▶ Problem requirements: From the entries below, copy out all lines holding "scale".
BEGIN
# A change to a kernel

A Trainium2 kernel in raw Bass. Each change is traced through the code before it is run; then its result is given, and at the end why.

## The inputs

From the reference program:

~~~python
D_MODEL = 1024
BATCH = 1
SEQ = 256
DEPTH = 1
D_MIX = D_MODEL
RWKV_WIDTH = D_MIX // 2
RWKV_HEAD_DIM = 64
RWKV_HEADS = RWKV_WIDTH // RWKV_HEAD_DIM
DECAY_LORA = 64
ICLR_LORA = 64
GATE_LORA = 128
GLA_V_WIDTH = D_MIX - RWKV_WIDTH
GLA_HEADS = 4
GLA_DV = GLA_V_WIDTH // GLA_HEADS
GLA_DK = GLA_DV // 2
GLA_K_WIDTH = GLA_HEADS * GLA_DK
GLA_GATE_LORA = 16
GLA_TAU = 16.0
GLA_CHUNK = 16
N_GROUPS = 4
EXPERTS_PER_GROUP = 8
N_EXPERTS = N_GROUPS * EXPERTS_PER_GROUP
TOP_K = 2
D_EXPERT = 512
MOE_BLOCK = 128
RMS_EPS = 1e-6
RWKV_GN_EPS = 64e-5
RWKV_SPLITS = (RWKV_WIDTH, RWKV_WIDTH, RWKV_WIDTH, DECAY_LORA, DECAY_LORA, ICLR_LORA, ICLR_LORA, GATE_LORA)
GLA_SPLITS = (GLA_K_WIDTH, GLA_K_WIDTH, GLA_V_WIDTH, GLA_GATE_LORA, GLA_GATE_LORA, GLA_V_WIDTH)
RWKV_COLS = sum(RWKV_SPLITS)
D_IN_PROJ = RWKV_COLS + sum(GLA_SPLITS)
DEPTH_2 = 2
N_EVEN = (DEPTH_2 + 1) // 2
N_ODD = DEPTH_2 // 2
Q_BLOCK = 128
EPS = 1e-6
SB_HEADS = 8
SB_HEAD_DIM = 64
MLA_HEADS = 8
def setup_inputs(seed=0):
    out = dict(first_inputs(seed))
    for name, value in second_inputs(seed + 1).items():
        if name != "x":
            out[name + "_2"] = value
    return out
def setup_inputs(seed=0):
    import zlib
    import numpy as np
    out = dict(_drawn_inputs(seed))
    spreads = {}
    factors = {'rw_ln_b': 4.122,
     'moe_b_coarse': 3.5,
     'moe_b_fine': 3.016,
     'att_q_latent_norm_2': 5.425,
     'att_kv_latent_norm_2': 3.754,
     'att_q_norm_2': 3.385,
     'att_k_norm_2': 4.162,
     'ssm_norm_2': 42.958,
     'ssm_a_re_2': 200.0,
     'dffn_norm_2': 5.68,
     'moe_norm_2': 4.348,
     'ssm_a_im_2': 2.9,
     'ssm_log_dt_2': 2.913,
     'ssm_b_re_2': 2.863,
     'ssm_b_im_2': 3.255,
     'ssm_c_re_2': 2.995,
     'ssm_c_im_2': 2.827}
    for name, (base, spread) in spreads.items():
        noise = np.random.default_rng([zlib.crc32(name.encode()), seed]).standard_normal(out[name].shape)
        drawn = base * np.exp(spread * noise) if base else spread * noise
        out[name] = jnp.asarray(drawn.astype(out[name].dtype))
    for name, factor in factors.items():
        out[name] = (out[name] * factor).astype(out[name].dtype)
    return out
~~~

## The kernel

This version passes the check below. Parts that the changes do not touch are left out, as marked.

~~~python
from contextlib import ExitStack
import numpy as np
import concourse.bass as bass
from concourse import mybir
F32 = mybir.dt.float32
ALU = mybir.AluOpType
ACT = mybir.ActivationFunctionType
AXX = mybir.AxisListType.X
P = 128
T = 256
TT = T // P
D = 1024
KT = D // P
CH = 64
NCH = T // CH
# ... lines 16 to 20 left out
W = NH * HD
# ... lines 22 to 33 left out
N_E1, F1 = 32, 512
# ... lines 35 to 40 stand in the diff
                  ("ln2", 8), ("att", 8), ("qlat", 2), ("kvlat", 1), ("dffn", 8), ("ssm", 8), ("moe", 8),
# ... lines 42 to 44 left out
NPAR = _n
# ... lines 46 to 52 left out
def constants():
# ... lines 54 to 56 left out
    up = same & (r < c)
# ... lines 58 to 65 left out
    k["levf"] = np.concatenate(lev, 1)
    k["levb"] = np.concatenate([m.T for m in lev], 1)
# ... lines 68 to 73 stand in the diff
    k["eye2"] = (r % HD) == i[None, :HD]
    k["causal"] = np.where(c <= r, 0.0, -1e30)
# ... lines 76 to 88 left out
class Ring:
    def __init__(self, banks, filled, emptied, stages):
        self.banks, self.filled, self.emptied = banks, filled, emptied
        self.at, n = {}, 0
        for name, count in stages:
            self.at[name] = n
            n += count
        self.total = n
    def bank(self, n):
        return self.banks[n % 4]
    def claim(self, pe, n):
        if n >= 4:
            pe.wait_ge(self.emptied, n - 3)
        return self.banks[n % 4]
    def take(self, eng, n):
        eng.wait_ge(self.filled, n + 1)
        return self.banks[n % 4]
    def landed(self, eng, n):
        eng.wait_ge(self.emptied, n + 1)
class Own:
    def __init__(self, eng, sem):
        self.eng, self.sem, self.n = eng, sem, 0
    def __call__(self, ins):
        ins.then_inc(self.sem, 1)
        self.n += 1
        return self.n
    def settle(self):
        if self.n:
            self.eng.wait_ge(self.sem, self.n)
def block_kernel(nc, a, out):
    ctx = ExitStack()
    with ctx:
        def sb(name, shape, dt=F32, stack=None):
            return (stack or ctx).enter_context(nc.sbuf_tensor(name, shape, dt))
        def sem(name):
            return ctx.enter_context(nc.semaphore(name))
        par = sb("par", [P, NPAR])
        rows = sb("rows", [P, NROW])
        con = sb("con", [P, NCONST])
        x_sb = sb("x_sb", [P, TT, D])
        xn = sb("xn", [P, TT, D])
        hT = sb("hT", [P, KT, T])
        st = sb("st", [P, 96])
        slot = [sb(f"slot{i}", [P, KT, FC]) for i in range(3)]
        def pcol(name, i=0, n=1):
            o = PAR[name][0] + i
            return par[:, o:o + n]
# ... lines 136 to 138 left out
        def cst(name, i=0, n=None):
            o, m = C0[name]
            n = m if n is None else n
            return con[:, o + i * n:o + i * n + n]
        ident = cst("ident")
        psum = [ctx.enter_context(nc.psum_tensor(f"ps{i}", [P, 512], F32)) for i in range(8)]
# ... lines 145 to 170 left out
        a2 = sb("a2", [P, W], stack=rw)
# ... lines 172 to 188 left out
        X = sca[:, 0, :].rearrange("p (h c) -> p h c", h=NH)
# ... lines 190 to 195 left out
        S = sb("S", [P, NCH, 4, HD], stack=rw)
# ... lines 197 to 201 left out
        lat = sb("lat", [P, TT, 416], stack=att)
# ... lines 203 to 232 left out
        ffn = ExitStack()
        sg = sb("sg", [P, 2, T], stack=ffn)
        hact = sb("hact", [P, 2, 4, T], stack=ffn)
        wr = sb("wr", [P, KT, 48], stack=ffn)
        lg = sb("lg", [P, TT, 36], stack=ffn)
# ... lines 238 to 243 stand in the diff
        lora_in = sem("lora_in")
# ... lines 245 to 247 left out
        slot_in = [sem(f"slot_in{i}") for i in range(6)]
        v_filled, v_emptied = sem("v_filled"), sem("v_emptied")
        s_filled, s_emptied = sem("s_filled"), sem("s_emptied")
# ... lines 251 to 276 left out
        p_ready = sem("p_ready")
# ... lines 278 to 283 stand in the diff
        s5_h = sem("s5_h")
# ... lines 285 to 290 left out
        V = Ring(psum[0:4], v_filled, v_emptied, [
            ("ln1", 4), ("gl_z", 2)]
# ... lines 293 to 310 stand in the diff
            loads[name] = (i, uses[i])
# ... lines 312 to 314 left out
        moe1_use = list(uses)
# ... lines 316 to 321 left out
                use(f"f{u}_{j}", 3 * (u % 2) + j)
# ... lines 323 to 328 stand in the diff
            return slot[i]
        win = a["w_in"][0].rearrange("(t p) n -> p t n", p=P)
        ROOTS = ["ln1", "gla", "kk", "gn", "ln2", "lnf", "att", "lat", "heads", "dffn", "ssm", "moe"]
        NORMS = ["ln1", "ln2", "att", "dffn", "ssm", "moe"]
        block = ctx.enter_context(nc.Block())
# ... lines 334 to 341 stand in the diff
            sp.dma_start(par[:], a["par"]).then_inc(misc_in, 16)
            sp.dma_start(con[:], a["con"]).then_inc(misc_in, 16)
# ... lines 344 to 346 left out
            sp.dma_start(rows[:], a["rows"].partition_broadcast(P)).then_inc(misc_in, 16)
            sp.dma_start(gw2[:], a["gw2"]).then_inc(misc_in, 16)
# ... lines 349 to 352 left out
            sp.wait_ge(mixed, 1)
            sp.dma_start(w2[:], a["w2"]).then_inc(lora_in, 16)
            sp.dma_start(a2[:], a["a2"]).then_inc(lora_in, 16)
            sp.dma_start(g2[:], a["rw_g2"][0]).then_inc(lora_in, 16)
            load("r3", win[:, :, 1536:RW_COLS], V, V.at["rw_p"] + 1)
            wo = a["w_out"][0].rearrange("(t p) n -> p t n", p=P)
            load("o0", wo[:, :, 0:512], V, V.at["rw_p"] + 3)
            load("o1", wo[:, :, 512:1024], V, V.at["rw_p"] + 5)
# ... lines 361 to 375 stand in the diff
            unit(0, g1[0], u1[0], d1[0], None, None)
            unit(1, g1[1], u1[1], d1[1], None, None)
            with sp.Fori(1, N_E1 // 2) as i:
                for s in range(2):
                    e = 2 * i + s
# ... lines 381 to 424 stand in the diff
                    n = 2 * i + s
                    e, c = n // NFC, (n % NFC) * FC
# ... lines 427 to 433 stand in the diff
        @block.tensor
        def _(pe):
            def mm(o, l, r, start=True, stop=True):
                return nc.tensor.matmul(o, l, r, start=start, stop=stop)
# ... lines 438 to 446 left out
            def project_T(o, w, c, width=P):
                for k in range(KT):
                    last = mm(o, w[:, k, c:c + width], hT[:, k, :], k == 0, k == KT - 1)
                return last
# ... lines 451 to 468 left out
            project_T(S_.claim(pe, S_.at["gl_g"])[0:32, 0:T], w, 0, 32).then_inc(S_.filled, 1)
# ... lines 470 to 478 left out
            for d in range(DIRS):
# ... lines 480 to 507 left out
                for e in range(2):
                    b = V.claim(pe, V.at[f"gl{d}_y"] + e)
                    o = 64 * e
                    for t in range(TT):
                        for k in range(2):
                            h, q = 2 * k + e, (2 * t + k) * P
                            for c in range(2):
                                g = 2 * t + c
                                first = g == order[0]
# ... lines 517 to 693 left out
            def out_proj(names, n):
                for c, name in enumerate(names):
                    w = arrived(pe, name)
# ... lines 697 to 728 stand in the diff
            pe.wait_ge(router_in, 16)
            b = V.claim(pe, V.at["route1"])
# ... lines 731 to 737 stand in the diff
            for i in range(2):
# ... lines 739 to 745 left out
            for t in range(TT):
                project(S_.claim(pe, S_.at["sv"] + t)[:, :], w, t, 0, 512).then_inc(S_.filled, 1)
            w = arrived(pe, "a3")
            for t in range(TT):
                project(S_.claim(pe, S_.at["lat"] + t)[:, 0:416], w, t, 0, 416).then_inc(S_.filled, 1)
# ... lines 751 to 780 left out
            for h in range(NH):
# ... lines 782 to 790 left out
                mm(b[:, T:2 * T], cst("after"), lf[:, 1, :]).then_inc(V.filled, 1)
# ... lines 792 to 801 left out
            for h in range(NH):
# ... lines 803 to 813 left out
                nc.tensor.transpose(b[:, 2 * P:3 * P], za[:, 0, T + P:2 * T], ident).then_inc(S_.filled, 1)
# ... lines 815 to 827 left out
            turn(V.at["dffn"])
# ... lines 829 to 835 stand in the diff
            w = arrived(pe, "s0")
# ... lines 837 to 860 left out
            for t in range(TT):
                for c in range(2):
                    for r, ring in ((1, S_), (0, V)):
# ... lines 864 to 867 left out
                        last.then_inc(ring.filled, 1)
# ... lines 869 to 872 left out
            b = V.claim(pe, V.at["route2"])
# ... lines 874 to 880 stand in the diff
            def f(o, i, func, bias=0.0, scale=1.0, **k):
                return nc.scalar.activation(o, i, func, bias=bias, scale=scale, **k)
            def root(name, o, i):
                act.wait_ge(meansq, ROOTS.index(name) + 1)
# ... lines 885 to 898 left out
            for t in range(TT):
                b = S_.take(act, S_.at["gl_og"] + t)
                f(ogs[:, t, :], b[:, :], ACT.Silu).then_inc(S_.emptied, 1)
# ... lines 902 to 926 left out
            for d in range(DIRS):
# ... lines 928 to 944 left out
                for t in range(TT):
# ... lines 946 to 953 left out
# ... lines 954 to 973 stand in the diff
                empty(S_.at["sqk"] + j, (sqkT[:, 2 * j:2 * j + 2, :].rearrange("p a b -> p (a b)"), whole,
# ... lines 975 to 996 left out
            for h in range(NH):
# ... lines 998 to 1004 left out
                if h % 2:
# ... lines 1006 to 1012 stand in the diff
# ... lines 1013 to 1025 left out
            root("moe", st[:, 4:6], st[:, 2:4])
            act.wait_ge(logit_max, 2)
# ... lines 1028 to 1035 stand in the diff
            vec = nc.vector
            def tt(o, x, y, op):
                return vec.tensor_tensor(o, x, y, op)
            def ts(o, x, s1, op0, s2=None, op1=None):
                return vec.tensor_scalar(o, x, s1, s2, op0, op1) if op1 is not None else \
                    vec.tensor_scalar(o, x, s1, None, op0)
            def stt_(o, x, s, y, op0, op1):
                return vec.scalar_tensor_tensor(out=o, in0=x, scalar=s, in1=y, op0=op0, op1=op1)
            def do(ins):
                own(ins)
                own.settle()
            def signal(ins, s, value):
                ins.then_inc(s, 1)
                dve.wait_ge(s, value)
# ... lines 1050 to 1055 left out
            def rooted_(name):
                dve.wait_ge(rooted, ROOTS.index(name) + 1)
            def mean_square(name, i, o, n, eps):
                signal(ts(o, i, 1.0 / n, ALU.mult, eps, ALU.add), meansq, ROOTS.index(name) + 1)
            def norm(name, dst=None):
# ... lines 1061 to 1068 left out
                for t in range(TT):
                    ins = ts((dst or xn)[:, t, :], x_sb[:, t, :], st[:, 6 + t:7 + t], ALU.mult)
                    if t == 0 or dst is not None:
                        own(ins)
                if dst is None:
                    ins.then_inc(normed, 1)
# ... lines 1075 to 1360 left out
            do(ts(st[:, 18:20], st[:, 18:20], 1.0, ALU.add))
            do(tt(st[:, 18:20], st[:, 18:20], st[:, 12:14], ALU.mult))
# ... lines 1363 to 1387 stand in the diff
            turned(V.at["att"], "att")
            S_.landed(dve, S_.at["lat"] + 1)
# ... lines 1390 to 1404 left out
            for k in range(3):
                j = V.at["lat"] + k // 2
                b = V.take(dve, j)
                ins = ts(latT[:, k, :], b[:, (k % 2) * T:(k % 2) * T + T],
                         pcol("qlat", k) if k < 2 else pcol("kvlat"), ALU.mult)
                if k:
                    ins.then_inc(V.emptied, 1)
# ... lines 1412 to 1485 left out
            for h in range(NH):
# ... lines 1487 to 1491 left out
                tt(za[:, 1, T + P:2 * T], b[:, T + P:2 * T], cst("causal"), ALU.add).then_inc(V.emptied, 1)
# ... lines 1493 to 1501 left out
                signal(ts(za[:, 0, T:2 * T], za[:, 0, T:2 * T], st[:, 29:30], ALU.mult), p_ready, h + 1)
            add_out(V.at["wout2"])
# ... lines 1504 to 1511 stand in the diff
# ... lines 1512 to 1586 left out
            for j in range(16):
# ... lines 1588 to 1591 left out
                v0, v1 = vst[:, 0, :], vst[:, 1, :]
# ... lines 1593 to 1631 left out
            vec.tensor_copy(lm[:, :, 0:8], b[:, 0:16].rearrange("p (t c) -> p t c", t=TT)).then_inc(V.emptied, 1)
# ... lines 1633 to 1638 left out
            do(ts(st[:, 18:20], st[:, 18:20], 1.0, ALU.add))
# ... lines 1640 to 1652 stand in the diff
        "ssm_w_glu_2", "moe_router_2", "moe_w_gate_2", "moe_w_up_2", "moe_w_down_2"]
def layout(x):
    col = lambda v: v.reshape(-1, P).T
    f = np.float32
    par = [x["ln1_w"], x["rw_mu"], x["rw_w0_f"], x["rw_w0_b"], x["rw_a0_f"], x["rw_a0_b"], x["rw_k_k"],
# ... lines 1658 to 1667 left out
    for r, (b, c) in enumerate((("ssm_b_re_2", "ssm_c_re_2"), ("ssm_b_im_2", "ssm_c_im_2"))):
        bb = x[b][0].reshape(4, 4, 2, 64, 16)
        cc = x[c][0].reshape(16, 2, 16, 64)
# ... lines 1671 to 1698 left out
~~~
END
▶ Expected answer:
            def f(o, i, func, bias=0.0, scale=1.0, **k):
                return nc.scalar.activation(o, i, func, bias=bias, scale=scale, **k)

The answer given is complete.